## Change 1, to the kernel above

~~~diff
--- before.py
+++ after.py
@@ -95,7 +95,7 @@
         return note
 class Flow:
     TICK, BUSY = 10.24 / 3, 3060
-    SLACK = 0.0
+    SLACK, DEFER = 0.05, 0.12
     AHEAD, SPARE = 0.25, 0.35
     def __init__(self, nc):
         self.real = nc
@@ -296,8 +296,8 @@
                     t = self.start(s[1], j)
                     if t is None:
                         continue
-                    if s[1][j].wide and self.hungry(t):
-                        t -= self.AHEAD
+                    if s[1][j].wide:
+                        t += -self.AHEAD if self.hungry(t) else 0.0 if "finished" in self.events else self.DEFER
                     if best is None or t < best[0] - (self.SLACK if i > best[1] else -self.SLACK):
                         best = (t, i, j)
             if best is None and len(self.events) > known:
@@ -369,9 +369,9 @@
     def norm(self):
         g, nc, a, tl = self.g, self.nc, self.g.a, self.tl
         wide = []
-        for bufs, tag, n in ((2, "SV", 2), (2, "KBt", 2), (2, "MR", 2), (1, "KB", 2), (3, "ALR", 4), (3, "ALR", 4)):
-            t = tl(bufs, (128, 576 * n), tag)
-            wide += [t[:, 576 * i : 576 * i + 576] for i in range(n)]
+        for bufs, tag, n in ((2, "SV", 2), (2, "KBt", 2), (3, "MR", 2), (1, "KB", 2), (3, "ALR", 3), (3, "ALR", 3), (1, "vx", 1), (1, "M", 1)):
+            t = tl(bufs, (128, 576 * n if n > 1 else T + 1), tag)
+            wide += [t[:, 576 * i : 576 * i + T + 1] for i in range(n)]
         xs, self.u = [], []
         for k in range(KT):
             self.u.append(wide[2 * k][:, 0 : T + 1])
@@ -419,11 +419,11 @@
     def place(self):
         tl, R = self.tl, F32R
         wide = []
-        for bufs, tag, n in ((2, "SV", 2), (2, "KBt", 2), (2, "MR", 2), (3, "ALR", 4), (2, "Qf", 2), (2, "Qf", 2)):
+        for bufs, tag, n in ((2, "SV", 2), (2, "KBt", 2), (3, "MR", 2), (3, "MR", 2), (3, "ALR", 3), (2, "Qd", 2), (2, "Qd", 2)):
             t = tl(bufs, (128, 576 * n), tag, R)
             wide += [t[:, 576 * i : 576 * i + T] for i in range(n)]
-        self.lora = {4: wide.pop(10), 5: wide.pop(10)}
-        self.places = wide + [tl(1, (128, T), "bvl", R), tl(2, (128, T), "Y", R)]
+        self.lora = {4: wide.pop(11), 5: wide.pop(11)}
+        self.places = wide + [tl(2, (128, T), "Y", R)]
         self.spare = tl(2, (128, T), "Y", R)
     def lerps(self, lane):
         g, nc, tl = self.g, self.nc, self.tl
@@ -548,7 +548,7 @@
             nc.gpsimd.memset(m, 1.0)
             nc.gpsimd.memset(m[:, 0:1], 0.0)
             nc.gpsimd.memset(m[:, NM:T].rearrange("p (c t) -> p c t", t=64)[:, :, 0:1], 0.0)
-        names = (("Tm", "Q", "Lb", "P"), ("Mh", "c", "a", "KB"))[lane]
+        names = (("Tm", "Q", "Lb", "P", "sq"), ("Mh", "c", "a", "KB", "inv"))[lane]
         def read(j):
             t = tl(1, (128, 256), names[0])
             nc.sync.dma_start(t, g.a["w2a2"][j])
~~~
...
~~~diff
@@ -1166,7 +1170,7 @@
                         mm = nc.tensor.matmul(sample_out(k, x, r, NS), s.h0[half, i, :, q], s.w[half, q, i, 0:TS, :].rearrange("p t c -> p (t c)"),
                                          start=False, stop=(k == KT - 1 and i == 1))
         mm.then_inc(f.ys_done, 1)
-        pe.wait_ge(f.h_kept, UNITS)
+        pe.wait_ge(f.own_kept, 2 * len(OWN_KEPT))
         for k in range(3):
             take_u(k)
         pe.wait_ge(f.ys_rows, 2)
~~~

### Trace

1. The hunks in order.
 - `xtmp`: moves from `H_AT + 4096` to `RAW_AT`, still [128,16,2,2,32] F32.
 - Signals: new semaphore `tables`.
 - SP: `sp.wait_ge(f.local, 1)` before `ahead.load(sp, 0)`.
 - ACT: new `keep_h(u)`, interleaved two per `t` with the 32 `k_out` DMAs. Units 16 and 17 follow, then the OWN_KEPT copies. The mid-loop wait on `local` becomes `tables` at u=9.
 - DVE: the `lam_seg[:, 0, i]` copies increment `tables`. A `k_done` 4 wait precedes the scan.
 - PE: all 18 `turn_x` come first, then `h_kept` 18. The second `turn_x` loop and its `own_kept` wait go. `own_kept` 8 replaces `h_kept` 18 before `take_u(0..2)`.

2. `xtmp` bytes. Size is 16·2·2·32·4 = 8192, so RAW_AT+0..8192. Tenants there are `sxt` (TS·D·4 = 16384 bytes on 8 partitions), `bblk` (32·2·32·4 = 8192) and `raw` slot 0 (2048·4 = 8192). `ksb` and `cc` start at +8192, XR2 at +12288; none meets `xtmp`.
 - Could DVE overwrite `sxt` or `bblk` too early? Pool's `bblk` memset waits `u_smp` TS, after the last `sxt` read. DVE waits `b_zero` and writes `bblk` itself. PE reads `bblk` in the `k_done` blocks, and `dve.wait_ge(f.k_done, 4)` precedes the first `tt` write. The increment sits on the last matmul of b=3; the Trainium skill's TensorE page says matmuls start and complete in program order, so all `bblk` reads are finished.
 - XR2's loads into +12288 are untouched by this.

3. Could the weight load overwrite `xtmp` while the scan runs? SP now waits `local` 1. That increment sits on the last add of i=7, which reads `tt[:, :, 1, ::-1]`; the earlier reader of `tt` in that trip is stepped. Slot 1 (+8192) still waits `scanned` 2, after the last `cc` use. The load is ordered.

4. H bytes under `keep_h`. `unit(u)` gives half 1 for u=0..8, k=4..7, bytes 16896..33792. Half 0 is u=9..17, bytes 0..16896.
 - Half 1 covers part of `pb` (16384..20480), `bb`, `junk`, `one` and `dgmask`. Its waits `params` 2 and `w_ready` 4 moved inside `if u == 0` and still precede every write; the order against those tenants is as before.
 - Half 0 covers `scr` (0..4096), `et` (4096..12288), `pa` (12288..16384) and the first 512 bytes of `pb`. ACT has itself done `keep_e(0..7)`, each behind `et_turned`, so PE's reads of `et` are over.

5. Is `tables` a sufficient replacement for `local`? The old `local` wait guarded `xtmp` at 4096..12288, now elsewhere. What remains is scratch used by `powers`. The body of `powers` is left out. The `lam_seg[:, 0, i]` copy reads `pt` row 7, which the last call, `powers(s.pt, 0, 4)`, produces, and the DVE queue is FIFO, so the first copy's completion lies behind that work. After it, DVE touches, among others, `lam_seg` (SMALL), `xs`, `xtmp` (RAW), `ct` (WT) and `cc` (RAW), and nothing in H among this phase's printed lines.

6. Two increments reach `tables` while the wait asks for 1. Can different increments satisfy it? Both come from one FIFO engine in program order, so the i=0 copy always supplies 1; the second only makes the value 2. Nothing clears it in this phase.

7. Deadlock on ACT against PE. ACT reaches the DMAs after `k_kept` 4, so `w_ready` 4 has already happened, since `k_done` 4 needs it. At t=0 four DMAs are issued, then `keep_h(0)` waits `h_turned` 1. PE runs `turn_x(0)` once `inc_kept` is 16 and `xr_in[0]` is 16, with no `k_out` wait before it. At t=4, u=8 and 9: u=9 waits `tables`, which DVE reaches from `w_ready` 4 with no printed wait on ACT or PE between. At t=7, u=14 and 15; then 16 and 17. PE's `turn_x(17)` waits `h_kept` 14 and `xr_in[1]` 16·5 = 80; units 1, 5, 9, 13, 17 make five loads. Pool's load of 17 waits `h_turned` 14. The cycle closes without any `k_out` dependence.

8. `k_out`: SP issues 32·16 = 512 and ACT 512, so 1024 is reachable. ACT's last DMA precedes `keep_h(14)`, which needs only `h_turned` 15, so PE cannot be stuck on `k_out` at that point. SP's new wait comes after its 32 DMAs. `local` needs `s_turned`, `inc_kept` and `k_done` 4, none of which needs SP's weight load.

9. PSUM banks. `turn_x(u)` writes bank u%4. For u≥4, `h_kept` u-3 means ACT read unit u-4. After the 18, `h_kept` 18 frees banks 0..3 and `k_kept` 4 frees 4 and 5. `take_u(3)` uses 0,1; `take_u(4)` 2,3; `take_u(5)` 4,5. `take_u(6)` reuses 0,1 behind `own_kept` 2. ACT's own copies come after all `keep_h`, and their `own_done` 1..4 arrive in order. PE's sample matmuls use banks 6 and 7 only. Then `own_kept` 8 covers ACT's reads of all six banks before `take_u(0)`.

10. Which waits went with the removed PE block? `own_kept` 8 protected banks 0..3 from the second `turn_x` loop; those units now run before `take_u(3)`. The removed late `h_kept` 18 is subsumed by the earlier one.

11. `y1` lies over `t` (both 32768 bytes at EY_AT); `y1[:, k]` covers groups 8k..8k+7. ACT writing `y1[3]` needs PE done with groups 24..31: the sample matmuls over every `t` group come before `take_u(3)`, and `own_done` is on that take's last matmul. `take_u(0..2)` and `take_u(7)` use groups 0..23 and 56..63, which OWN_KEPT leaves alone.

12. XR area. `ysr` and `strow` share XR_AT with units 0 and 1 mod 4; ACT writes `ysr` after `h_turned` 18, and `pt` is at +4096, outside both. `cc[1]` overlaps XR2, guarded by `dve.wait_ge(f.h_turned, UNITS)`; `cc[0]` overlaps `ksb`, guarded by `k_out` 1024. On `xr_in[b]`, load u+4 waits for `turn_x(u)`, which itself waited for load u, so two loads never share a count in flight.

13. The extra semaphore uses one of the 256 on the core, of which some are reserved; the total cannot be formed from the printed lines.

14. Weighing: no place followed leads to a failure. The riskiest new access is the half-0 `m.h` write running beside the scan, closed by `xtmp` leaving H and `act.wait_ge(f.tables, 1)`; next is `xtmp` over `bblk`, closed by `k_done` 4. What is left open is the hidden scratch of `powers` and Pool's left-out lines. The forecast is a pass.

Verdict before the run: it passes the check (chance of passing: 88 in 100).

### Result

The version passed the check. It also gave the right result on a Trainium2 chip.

**What you are asked to do:** In the material above, transcribe exactly the lines beginning at the one with "- Half 0 covers" and ending at the one with "SP's weight load.", both included.

**Response box:**
 - Half 0 covers `scr` (0..4096), `et` (4096..12288), `pa` (12288..16384) and the first 512 bytes of `pb`. ACT has itself done `keep_e(0..7)`, each behind `et_turned`, so PE's reads of `et` are over.

5. Is `tables` a sufficient replacement for `local`? The old `local` wait guarded `xtmp` at 4096..12288, now elsewhere. What remains is scratch used by `powers`. The body of `powers` is left out. The `lam_seg[:, 0, i]` copy reads `pt` row 7, which the last call, `powers(s.pt, 0, 4)`, produces, and the DVE queue is FIFO, so the first copy's completion lies behind that work. After it, DVE touches, among others, `lam_seg` (SMALL), `xs`, `xtmp` (RAW), `ct` (WT) and `cc` (RAW), and nothing in H among this phase's printed lines.

6. Two increments reach `tables` while the wait asks for 1. Can different increments satisfy it? Both come from one FIFO engine in program order, so the i=0 copy always supplies 1; the second only makes the value 2. Nothing clears it in this phase.

7. Deadlock on ACT against PE. ACT reaches the DMAs after `k_kept` 4, so `w_ready` 4 has already happened, since `k_done` 4 needs it. At t=0 four DMAs are issued, then `keep_h(0)` waits `h_turned` 1. PE runs `turn_x(0)` once `inc_kept` is 16 and `xr_in[0]` is 16, with no `k_out` wait before it. At t=4, u=8 and 9: u=9 waits `tables`, which DVE reaches from `w_ready` 4 with no printed wait on ACT or PE between. At t=7, u=14 and 15; then 16 and 17. PE's `turn_x(17)` waits `h_kept` 14 and `xr_in[1]` 16·5 = 80; units 1, 5, 9, 13, 17 make five loads. Pool's load of 17 waits `h_turned` 14. The cycle closes without any `k_out` dependence.

8. `k_out`: SP issues 32·16 = 512 and ACT 512, so 1024 is reachable. ACT's last DMA precedes `keep_h(14)`, which needs only `h_turned` 15, so PE cannot be stuck on `k_out` at that point. SP's new wait comes after its 32 DMAs. `local` needs `s_turned`, `inc_kept` and `k_done` 4, none of which needs SP's weight load.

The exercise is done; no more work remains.